··· The input ···
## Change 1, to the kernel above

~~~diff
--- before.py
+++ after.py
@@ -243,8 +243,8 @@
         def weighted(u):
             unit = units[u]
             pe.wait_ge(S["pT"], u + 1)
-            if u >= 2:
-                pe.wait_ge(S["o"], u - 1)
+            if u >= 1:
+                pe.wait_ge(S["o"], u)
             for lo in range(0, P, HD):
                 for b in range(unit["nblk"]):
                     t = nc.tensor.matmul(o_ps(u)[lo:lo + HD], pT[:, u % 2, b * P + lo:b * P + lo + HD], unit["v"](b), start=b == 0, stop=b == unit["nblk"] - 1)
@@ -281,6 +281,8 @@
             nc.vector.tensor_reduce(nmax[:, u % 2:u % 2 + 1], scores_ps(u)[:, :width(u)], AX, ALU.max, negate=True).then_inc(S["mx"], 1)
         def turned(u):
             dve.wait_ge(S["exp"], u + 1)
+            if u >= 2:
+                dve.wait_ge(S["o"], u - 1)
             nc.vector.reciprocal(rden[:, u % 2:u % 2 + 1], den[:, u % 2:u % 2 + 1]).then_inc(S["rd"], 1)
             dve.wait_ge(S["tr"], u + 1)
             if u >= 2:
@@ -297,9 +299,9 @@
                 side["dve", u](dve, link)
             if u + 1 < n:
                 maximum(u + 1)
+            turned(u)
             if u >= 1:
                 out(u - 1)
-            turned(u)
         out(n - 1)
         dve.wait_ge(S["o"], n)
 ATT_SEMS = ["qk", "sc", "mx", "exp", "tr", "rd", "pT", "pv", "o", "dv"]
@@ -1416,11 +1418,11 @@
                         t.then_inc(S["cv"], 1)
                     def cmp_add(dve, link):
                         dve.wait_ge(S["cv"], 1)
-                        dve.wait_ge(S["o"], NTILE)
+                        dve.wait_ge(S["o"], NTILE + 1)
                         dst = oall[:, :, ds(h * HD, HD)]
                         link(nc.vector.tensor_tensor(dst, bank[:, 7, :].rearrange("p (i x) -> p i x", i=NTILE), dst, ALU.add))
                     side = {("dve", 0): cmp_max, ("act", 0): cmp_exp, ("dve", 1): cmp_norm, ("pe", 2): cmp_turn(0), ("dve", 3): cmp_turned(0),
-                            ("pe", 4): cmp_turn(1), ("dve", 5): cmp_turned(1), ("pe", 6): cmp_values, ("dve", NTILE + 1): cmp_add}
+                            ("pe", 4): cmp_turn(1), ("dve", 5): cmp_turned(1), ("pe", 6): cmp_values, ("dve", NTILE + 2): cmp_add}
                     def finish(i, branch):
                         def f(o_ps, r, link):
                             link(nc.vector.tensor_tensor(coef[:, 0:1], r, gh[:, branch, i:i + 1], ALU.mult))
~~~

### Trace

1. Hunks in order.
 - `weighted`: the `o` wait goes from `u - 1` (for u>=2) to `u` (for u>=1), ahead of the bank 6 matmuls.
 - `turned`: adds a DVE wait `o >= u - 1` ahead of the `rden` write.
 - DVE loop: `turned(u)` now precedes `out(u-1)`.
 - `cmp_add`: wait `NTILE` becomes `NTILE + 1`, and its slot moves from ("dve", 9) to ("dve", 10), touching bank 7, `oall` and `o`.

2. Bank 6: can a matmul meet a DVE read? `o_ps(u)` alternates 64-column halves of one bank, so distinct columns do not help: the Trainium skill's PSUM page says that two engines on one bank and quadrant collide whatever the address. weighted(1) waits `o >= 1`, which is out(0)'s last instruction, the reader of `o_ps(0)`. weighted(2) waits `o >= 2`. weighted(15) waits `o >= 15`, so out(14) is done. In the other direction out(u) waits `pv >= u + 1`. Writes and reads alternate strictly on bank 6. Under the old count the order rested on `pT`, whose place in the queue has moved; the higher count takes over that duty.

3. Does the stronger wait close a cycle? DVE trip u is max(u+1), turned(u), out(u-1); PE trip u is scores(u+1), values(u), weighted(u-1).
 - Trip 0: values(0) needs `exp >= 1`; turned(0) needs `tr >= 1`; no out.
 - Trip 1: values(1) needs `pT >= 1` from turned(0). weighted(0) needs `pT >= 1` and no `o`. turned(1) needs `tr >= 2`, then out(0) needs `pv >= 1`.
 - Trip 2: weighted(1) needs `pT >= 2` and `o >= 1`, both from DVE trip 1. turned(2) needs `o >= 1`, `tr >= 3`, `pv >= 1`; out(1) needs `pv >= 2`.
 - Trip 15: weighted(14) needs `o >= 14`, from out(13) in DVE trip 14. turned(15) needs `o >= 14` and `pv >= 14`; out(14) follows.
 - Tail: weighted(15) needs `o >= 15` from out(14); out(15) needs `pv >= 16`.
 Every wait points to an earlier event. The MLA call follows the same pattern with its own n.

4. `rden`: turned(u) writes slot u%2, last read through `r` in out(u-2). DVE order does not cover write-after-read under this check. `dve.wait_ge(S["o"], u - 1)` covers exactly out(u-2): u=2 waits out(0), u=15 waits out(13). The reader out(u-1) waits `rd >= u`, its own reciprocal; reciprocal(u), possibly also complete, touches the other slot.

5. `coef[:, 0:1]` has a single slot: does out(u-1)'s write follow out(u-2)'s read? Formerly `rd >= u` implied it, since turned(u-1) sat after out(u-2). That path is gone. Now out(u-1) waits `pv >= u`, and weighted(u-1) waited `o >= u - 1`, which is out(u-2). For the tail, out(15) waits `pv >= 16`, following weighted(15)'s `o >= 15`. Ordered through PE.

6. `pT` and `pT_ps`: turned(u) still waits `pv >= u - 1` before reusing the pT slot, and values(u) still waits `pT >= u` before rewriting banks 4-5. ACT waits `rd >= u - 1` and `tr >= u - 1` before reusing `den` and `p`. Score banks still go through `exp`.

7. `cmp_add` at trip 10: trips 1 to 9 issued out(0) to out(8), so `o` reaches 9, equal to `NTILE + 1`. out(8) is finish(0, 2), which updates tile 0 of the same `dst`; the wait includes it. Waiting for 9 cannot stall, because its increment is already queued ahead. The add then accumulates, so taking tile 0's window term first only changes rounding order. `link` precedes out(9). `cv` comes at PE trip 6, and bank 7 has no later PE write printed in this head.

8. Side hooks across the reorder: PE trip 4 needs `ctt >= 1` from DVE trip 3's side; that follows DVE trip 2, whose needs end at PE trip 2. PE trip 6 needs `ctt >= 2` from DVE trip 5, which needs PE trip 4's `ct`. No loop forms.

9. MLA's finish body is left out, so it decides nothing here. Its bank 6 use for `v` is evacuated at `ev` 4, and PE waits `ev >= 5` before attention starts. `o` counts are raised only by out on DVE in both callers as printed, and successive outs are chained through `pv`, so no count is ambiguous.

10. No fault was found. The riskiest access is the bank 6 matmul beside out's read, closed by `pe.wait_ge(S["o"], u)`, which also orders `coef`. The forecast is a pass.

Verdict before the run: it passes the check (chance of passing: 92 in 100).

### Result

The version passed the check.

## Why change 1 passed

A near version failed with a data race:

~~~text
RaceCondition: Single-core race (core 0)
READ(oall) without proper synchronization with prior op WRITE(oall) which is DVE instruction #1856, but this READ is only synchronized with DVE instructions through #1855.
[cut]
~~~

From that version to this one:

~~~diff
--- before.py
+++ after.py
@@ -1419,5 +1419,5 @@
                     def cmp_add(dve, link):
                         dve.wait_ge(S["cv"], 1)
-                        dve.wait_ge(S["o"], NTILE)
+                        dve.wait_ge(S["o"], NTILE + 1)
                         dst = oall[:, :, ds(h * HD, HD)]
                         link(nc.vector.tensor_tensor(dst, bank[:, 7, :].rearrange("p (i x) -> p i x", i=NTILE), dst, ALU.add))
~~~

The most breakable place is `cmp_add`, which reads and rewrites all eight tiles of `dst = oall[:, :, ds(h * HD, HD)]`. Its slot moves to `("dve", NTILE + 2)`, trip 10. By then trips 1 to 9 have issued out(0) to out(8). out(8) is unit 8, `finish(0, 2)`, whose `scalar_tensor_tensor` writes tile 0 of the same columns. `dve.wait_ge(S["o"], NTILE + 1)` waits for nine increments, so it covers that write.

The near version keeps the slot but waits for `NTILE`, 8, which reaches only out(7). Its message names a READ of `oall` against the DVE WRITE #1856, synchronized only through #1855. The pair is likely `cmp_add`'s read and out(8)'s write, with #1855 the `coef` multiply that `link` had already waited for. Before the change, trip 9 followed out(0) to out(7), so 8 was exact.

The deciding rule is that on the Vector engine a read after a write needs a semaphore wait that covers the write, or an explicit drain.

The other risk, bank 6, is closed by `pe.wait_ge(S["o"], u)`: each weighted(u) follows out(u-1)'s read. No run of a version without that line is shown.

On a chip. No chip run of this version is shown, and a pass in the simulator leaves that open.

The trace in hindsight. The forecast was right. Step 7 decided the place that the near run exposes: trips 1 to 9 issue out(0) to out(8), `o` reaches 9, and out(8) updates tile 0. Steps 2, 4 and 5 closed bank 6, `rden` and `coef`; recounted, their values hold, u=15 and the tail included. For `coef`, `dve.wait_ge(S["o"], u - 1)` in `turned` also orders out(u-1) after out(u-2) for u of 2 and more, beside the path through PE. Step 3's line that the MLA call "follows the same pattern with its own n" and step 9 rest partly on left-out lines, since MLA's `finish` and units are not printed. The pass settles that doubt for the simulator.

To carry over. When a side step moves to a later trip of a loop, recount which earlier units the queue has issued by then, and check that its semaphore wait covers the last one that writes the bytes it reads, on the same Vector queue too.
···
- **Problem**
For the lines above, output exactly those from the line containing "in this head." through the line containing "8. Side hooks", and skip the others.

- **Written response**
7. `cmp_add` at trip 10: trips 1 to 9 issued out(0) to out(8), so `o` reaches 9, equal to `NTILE + 1`. out(8) is finish(0, 2), which updates tile 0 of the same `dst`; the wait includes it. Waiting for 9 cannot stall, because its increment is already queued ahead. The add then accumulates, so taking tile 0's window term first only changes rounding order. `link` precedes out(9). `cv` comes at PE trip 6, and bank 7 has no later PE write printed in this head.

8. Side hooks across the reorder: PE trip 4 needs `ctt >= 1` from DVE trip 3's side; that follows DVE trip 2, whose needs end at PE trip 2. PE trip 6 needs `ctt >= 2` from DVE trip 5, which needs PE trip 4's `ct`. No loop forms.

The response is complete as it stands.